- _PROMPT_
Which lines in the records below mention the word "there"? Copy each one out.

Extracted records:
▼

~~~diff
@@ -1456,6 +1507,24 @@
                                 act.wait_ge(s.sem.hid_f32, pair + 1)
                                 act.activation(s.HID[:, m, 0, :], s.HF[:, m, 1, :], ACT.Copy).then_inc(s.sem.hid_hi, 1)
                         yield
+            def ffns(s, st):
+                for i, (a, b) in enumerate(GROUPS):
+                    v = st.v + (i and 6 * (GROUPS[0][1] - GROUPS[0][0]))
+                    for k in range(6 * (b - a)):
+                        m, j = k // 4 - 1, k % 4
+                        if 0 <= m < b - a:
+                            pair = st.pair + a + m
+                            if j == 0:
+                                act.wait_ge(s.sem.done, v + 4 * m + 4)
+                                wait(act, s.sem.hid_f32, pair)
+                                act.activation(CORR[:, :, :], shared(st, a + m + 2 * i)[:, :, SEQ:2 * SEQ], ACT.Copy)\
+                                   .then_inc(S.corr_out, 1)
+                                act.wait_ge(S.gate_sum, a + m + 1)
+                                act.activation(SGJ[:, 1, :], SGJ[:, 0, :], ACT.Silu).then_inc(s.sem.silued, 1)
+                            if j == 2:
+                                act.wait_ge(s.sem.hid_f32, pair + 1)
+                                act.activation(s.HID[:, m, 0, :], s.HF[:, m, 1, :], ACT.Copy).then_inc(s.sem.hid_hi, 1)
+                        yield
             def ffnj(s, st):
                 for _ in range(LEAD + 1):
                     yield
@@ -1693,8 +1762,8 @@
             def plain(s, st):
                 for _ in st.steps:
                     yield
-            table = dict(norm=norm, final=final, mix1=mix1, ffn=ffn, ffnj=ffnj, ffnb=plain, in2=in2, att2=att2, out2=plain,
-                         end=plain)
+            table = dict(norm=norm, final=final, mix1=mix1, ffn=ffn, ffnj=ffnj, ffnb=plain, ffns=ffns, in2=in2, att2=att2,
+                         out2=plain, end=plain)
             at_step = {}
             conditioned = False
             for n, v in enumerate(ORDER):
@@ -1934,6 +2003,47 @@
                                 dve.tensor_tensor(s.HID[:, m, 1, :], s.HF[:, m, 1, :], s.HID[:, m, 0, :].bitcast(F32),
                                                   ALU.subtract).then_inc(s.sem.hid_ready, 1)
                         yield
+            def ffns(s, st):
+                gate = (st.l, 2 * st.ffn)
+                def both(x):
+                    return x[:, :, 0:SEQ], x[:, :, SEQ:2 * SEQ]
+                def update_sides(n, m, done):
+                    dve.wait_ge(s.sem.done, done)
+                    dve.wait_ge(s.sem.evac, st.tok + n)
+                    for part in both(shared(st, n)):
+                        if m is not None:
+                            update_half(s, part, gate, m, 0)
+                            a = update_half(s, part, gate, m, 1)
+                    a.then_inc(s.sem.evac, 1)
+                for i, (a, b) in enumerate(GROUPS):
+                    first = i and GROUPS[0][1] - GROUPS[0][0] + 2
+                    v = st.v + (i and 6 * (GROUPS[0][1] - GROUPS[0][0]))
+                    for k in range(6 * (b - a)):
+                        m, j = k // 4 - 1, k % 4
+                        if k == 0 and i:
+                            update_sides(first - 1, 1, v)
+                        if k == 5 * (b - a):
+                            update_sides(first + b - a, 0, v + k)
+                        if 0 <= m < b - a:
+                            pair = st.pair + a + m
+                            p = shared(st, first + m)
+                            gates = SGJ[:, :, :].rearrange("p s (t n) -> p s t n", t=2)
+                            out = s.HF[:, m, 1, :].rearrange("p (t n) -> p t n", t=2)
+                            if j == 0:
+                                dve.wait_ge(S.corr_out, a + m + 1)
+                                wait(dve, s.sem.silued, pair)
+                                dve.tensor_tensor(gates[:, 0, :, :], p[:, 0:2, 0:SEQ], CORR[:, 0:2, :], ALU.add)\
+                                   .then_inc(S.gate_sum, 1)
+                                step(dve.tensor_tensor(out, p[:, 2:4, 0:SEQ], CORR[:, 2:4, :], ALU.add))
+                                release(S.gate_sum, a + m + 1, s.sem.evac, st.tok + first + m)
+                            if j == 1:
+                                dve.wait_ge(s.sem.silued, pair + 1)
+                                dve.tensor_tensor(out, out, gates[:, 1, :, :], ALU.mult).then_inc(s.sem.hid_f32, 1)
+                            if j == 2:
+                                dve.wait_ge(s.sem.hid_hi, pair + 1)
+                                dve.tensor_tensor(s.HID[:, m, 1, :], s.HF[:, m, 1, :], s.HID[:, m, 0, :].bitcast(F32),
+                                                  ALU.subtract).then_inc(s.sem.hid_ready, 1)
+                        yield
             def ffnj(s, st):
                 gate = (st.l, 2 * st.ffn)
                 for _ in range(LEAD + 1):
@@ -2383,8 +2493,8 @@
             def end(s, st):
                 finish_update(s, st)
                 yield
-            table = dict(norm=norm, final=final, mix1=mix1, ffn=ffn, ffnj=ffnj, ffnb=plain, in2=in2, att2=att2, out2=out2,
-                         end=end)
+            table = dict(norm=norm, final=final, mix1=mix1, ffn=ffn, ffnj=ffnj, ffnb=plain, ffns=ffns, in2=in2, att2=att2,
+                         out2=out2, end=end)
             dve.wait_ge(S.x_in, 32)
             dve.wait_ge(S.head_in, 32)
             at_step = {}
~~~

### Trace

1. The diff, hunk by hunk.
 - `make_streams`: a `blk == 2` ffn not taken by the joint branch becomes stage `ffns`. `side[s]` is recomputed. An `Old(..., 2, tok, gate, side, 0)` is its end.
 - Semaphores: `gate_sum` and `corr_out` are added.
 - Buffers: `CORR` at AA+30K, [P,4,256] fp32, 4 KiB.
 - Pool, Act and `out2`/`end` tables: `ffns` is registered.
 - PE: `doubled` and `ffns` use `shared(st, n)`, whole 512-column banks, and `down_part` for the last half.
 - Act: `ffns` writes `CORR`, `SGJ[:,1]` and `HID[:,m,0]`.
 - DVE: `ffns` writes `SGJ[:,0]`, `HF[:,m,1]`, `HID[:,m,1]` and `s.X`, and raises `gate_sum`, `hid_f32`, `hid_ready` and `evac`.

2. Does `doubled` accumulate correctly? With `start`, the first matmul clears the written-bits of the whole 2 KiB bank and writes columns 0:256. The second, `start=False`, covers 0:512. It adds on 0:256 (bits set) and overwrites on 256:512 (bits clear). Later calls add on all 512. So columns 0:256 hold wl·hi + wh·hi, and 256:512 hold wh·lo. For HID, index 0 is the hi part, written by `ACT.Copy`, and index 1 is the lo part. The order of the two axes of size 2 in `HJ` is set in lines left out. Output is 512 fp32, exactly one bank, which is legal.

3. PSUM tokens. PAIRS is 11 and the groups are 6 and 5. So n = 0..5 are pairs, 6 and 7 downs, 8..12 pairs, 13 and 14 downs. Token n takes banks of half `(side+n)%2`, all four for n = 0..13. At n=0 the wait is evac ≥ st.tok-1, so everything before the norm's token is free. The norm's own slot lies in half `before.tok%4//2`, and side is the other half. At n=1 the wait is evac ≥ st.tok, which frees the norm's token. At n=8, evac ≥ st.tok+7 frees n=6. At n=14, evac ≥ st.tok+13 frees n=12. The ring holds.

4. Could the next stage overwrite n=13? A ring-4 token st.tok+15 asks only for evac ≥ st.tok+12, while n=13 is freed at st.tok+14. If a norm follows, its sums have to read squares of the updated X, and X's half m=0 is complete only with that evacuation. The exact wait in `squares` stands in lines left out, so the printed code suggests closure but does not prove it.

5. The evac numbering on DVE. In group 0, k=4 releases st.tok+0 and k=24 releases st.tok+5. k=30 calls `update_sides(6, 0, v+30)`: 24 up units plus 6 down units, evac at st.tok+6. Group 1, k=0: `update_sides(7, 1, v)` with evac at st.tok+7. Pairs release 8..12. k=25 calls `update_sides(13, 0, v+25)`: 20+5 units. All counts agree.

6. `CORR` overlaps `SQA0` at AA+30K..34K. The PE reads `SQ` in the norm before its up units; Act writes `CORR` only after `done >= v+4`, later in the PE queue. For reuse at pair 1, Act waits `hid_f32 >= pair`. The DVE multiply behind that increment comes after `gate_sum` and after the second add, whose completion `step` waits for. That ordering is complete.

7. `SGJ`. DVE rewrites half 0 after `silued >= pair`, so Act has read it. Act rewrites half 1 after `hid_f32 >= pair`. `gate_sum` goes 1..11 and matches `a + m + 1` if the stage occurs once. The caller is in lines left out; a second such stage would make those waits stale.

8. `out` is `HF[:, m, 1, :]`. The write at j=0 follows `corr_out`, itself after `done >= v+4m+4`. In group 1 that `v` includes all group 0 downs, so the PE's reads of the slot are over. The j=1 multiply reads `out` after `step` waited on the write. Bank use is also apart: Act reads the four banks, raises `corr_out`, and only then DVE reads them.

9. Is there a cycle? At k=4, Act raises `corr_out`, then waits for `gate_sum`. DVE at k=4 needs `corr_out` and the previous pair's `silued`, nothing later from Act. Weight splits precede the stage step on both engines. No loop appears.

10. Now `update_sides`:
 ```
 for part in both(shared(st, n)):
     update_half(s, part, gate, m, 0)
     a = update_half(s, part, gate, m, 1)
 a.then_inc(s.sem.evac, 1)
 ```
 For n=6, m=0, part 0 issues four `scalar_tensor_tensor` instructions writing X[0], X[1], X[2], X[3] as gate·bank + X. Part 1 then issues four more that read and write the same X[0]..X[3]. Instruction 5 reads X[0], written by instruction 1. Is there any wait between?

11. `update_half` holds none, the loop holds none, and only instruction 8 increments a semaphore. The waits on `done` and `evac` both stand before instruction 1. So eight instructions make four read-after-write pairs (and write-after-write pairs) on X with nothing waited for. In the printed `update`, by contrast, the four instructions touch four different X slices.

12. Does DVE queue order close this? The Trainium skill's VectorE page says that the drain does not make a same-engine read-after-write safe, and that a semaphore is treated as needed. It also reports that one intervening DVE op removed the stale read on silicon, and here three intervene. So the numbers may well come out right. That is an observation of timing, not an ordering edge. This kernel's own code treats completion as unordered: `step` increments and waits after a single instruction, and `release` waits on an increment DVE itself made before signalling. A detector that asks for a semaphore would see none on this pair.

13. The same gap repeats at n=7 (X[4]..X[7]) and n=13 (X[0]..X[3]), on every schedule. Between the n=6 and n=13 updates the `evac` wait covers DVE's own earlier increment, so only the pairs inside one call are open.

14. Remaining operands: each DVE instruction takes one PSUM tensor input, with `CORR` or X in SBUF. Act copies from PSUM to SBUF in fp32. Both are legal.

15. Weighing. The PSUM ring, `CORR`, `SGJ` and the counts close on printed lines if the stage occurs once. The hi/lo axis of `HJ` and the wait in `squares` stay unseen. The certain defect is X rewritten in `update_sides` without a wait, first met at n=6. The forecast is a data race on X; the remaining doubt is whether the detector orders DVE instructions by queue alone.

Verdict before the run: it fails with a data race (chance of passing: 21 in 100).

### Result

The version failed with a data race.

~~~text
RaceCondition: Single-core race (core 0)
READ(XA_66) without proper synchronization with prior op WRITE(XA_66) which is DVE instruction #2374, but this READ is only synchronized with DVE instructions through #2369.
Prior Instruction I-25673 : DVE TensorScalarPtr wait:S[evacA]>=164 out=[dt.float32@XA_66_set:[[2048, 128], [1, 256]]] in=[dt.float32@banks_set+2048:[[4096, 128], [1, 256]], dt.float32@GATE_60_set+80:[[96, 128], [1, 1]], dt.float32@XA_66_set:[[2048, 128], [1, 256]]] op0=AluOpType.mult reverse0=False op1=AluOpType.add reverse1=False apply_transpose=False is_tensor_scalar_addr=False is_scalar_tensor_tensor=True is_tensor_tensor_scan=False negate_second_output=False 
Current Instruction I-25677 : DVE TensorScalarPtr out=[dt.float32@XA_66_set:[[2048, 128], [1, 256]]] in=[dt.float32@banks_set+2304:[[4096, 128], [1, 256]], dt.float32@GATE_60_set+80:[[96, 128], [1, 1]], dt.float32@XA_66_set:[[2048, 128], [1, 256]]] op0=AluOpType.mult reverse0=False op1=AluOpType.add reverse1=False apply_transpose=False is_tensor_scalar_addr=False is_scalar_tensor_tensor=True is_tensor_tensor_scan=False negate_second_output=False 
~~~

▲

- _ANSWER TO THIS TASK_
9. Is there a cycle? At k=4, Act raises `corr_out`, then waits for `gate_sum`. DVE at k=4 needs `corr_out` and the previous pair's `silued`, nothing later from Act. Weight splits precede the stage step on both engines. No loop appears.
 For n=6, m=0, part 0 issues four `scalar_tensor_tensor` instructions writing X[0], X[1], X[2], X[3] as gate·bank + X. Part 1 then issues four more that read and write the same X[0]..X[3]. Instruction 5 reads X[0], written by instruction 1. Is there any wait between?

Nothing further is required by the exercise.